__EXERCISE OBJECTIVE__: Read through the entries below and copy each line where "bank" turns up.

[Start of Attachment]

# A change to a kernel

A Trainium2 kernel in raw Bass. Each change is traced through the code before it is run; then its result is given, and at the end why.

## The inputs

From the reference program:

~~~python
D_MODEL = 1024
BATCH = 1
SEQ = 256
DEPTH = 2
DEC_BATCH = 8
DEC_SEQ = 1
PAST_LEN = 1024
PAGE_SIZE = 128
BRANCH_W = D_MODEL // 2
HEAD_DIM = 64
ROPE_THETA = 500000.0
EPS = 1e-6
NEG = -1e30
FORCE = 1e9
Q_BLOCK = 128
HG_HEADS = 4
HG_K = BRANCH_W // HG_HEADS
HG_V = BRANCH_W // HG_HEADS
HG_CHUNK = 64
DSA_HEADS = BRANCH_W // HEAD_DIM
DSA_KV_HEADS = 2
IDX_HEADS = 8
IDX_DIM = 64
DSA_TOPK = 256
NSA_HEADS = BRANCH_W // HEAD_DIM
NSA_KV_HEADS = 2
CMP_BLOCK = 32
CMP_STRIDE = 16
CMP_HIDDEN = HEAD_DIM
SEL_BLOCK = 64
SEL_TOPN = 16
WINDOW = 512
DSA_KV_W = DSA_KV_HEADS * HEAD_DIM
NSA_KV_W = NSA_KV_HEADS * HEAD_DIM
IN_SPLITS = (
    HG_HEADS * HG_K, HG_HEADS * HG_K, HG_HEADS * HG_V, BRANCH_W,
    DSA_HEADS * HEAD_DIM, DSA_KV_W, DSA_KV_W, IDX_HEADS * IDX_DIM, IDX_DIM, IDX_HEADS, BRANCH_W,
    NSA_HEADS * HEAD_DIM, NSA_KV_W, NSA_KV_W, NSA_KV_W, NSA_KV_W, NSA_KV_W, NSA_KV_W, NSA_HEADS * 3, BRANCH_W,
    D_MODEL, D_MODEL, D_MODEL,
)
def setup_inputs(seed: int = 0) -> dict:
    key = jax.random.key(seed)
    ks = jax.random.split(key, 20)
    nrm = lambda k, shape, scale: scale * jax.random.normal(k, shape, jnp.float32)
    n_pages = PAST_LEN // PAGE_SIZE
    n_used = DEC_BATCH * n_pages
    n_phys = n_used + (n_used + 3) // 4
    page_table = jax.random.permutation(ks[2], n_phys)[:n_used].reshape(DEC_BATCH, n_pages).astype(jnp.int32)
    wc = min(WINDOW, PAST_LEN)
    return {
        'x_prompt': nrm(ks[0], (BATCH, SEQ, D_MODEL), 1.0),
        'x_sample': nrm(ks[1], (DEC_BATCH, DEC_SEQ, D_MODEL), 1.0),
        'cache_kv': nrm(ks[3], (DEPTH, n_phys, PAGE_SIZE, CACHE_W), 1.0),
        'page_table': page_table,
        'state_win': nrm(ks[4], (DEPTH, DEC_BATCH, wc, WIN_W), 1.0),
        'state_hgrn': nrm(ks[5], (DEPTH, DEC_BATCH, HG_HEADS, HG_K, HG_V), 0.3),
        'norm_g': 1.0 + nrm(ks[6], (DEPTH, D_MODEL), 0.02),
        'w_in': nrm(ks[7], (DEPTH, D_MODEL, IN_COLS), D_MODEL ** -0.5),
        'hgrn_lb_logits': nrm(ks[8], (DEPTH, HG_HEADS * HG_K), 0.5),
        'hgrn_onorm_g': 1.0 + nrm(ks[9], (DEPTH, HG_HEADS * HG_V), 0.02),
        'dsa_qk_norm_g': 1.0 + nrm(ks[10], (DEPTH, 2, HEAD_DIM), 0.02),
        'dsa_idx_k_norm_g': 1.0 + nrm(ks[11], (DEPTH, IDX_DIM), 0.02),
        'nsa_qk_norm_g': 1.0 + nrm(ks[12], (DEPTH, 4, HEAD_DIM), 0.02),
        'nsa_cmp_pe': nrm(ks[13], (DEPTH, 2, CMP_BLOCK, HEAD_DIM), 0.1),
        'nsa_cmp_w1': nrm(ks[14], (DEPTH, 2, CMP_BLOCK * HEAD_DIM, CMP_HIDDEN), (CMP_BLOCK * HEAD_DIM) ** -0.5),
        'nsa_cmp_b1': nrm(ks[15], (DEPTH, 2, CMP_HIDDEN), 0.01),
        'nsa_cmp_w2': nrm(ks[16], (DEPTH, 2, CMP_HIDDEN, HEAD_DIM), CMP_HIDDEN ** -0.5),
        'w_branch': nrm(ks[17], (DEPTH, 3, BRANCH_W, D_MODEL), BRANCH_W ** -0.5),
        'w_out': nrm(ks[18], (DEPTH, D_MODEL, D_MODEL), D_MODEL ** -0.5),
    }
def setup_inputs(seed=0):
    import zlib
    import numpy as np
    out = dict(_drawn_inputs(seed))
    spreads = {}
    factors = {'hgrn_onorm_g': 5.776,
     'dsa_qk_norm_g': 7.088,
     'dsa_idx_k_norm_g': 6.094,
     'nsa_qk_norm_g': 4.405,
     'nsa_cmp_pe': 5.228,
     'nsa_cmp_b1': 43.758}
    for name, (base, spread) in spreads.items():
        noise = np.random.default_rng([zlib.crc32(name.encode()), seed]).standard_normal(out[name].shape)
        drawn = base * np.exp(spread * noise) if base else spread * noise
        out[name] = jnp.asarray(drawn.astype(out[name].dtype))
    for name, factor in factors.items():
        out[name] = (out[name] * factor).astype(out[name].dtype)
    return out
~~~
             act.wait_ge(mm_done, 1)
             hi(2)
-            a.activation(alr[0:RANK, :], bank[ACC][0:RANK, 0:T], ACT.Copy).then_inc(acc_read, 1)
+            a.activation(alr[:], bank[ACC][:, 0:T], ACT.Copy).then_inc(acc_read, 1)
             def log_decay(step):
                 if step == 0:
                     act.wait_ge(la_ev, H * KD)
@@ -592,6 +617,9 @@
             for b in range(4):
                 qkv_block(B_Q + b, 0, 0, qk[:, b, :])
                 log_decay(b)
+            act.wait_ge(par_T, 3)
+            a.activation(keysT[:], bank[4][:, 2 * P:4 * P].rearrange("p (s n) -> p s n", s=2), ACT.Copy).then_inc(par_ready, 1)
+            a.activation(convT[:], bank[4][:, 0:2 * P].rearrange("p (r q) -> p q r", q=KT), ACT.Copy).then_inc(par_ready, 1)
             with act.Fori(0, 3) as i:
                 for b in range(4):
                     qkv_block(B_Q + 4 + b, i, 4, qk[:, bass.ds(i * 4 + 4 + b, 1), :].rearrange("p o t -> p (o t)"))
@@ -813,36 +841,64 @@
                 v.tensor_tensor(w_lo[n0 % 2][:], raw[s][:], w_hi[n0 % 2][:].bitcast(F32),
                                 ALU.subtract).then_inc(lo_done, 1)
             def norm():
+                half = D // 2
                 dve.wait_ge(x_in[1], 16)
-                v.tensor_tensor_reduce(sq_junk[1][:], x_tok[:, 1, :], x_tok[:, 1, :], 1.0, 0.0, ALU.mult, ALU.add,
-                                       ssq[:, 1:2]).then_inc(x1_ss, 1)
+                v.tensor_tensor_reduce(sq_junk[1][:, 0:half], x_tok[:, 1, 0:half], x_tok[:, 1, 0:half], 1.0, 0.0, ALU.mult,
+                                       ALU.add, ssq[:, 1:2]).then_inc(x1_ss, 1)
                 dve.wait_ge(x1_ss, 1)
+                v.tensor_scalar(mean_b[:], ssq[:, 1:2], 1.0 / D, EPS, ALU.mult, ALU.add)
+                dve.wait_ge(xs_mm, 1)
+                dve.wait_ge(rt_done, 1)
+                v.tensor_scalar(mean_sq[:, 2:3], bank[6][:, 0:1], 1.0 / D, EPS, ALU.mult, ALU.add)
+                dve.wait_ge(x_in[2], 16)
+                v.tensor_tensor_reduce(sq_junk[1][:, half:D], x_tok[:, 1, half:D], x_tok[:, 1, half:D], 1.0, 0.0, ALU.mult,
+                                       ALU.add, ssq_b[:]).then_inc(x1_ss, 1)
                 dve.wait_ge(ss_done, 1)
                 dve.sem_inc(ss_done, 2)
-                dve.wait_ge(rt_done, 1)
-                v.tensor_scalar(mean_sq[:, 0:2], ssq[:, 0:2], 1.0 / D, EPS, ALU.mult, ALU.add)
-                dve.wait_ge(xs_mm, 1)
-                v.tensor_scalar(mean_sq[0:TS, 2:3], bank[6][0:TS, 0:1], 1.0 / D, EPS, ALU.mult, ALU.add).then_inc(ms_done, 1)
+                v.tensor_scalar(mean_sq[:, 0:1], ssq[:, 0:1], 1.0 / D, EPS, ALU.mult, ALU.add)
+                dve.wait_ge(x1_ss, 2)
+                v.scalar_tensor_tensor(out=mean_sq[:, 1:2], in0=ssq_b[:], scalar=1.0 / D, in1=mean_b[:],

[End of Attachment]

__SOLUTION TO THIS TASK__:
-            a.activation(alr[0:RANK, :], bank[ACC][0:RANK, 0:T], ACT.Copy).then_inc(acc_read, 1)
+            a.activation(alr[:], bank[ACC][:, 0:T], ACT.Copy).then_inc(acc_read, 1)
+            a.activation(keysT[:], bank[4][:, 2 * P:4 * P].rearrange("p (s n) -> p s n", s=2), ACT.Copy).then_inc(par_ready, 1)
+            a.activation(convT[:], bank[4][:, 0:2 * P].rearrange("p (r q) -> p q r", q=KT), ACT.Copy).then_inc(par_ready, 1)
+                v.tensor_scalar(mean_sq[:, 2:3], bank[6][:, 0:1], 1.0 / D, EPS, ALU.mult, ALU.add)
-                v.tensor_scalar(mean_sq[0:TS, 2:3], bank[6][0:TS, 0:1], 1.0 / D, EPS, ALU.mult, ALU.add).then_inc(ms_done, 1)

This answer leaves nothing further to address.